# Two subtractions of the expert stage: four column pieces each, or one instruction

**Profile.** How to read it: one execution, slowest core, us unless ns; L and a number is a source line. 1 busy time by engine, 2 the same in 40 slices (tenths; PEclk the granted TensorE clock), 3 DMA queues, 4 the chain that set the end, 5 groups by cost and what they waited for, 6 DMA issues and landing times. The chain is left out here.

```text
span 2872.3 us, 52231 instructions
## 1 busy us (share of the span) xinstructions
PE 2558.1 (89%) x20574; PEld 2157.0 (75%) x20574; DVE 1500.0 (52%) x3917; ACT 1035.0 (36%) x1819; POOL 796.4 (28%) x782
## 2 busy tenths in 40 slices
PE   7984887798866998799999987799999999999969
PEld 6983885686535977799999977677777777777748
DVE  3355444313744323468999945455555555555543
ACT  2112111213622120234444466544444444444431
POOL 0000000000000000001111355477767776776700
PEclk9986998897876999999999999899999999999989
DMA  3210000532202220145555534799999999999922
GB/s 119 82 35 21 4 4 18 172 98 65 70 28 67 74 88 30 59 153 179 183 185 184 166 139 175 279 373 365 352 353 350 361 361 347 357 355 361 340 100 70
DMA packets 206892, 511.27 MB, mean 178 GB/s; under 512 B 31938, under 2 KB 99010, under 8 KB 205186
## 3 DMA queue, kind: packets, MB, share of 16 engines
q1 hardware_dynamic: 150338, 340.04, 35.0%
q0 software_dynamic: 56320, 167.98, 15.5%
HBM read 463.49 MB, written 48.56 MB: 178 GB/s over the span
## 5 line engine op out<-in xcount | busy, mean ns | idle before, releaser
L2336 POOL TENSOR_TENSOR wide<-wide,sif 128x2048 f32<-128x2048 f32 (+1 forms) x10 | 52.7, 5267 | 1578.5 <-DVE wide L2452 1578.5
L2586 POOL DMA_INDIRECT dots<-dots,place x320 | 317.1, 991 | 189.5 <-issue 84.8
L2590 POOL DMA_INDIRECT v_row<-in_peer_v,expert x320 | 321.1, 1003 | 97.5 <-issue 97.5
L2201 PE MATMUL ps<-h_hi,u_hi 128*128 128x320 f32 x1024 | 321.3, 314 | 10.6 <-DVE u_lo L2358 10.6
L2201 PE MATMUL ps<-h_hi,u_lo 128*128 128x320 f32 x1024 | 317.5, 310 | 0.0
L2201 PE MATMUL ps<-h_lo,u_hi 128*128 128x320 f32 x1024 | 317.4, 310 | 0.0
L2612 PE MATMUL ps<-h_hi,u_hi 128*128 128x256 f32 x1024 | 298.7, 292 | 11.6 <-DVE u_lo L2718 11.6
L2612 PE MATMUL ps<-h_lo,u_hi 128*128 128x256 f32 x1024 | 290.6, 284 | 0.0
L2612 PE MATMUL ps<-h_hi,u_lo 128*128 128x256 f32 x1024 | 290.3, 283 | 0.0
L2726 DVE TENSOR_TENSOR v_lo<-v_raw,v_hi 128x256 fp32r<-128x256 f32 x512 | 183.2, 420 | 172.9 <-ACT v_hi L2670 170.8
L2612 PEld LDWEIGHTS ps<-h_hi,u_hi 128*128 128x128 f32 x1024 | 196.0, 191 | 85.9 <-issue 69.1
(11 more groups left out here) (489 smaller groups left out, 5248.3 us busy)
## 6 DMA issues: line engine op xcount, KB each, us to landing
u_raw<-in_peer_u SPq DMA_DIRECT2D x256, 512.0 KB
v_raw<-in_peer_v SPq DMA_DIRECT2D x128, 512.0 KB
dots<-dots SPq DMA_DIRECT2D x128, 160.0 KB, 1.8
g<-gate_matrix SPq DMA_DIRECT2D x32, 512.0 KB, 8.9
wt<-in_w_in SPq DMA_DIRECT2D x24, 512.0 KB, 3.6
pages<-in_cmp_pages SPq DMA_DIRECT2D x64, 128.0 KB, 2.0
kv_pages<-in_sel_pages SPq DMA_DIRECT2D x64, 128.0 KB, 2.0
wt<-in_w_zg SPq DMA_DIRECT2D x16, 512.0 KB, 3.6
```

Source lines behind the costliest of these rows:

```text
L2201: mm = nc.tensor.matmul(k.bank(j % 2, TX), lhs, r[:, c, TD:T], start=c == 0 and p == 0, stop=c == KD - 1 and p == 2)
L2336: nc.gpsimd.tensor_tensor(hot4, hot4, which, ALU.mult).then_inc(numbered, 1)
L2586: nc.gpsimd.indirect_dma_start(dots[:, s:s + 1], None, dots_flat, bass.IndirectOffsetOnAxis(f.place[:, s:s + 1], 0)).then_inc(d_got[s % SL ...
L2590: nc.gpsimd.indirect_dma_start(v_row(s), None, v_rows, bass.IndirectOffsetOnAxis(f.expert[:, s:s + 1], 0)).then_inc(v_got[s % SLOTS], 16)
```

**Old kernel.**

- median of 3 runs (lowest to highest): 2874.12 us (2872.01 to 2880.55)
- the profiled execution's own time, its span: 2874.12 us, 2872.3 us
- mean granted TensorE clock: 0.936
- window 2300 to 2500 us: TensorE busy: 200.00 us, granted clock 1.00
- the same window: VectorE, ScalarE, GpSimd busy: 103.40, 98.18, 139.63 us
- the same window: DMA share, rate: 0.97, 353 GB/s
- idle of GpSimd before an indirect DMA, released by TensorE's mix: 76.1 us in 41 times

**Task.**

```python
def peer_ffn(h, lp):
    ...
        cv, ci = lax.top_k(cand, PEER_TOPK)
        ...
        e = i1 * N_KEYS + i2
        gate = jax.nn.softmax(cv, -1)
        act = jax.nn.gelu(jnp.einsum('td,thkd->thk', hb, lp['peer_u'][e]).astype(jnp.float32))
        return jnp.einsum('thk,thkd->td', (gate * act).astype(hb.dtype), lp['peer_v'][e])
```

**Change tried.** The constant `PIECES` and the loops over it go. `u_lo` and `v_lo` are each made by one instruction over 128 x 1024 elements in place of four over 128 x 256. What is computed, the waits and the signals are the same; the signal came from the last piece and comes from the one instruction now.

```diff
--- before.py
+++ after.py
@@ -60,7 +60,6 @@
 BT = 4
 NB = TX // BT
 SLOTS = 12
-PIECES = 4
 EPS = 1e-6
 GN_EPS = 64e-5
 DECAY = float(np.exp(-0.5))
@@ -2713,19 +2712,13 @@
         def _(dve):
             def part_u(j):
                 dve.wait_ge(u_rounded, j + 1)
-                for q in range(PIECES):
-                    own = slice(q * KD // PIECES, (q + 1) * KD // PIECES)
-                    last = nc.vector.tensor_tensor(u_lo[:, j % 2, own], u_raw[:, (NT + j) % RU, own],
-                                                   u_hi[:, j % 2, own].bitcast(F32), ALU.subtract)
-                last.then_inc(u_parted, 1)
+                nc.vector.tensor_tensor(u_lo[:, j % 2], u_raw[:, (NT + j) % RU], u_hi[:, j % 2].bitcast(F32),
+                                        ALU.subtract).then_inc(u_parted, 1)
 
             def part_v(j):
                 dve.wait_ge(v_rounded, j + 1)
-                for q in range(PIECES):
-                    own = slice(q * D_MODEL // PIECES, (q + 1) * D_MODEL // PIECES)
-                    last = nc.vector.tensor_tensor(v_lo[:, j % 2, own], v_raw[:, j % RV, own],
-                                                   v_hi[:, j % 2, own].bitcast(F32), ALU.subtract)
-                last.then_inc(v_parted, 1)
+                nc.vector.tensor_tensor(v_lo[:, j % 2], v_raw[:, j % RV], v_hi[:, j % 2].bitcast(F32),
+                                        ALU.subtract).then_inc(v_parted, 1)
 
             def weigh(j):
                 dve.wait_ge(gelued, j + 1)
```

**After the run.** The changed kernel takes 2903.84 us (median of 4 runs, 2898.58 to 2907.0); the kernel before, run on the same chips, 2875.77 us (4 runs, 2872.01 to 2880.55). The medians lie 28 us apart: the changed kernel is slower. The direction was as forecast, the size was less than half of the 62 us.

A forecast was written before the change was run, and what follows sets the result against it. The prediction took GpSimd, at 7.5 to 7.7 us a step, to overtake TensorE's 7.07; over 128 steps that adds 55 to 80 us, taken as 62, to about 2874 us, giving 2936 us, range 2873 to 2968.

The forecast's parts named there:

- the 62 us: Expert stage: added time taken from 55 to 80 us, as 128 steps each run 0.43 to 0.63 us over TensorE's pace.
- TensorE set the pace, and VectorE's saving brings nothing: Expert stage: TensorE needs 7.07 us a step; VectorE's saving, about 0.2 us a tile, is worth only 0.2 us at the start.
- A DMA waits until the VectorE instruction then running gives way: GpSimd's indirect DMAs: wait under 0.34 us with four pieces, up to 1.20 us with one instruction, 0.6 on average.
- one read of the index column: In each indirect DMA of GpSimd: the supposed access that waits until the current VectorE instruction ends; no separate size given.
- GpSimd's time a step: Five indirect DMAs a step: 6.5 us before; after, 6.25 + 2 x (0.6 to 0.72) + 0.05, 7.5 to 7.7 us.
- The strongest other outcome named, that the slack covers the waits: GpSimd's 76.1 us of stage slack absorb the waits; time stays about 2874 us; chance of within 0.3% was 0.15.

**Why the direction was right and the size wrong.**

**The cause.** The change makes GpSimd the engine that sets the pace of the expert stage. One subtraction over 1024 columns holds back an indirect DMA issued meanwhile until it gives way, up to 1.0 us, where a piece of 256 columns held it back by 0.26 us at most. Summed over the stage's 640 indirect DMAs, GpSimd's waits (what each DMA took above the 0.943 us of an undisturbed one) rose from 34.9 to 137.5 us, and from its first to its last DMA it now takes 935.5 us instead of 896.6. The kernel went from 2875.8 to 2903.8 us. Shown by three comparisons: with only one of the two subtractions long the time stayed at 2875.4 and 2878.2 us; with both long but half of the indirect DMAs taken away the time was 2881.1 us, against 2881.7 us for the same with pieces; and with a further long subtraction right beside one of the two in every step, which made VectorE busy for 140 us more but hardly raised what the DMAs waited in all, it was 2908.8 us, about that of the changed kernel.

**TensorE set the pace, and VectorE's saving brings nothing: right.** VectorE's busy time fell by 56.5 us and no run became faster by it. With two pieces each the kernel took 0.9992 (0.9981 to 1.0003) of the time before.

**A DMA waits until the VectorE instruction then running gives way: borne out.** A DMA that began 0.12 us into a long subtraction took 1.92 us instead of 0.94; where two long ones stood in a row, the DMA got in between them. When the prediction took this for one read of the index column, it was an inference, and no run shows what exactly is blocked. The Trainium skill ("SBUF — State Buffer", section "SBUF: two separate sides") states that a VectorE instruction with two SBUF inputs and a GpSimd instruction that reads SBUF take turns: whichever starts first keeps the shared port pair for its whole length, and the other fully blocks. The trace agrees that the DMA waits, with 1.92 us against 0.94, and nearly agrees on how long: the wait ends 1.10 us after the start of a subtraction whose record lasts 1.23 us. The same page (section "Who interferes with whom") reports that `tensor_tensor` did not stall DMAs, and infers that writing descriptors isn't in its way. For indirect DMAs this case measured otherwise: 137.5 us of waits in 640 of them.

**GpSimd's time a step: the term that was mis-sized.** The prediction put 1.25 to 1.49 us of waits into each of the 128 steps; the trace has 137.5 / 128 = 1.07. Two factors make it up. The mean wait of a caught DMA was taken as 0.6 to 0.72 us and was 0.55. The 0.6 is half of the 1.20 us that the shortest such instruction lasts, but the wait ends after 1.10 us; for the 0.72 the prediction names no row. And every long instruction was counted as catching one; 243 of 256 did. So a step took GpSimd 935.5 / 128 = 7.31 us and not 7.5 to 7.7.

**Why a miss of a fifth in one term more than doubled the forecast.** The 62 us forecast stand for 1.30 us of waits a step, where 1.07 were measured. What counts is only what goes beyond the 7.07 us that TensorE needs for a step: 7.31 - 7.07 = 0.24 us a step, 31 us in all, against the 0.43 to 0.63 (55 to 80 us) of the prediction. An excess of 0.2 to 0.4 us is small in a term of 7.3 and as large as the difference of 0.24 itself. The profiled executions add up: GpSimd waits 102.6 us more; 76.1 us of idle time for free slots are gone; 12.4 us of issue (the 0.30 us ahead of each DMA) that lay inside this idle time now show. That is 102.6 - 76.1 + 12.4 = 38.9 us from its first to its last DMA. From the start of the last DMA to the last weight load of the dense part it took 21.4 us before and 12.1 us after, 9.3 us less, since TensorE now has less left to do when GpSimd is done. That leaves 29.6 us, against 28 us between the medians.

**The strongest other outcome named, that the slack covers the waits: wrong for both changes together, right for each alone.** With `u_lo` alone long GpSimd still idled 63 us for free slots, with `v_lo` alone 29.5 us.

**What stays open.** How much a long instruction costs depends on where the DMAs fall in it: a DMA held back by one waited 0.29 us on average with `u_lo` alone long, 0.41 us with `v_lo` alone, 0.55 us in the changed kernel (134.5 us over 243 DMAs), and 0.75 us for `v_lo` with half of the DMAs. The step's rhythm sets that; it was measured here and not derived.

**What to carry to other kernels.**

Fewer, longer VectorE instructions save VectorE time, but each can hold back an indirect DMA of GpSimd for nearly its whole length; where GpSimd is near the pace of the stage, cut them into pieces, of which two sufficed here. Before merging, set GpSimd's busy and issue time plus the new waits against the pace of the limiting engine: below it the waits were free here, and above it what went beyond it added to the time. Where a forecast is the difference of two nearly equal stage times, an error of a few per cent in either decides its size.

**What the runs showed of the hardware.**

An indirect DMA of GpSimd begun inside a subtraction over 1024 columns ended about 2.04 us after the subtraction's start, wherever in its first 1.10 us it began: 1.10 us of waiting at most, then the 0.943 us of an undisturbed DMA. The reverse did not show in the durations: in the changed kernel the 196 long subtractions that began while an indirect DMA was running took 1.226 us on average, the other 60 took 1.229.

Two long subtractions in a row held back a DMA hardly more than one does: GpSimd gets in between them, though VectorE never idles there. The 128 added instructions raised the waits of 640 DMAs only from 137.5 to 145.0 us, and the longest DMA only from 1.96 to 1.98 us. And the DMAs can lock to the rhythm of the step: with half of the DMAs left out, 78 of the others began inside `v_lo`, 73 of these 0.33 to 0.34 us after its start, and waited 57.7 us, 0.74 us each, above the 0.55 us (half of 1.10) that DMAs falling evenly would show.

============

Task brief: From the listing above, repeat exactly the lines starting at the line that includes "Source lines behind" and ending at the line that includes "- window 2300", with nothing outside that span.

Exercise output:
Source lines behind the costliest of these rows:

```text
L2201: mm = nc.tensor.matmul(k.bank(j % 2, TX), lhs, r[:, c, TD:T], start=c == 0 and p == 0, stop=c == KD - 1 and p == 2)
L2336: nc.gpsimd.tensor_tensor(hot4, hot4, which, ALU.mult).then_inc(numbered, 1)
L2586: nc.gpsimd.indirect_dma_start(dots[:, s:s + 1], None, dots_flat, bass.IndirectOffsetOnAxis(f.place[:, s:s + 1], 0)).then_inc(d_got[s % SL ...
L2590: nc.gpsimd.indirect_dma_start(v_row(s), None, v_rows, bass.IndirectOffsetOnAxis(f.expert[:, s:s + 1], 0)).then_inc(v_got[s % SLOTS], 16)
```

**Old kernel.**

- median of 3 runs (lowest to highest): 2874.12 us (2872.01 to 2880.55)
- the profiled execution's own time, its span: 2874.12 us, 2872.3 us
- mean granted TensorE clock: 0.936
- window 2300 to 2500 us: TensorE busy: 200.00 us, granted clock 1.00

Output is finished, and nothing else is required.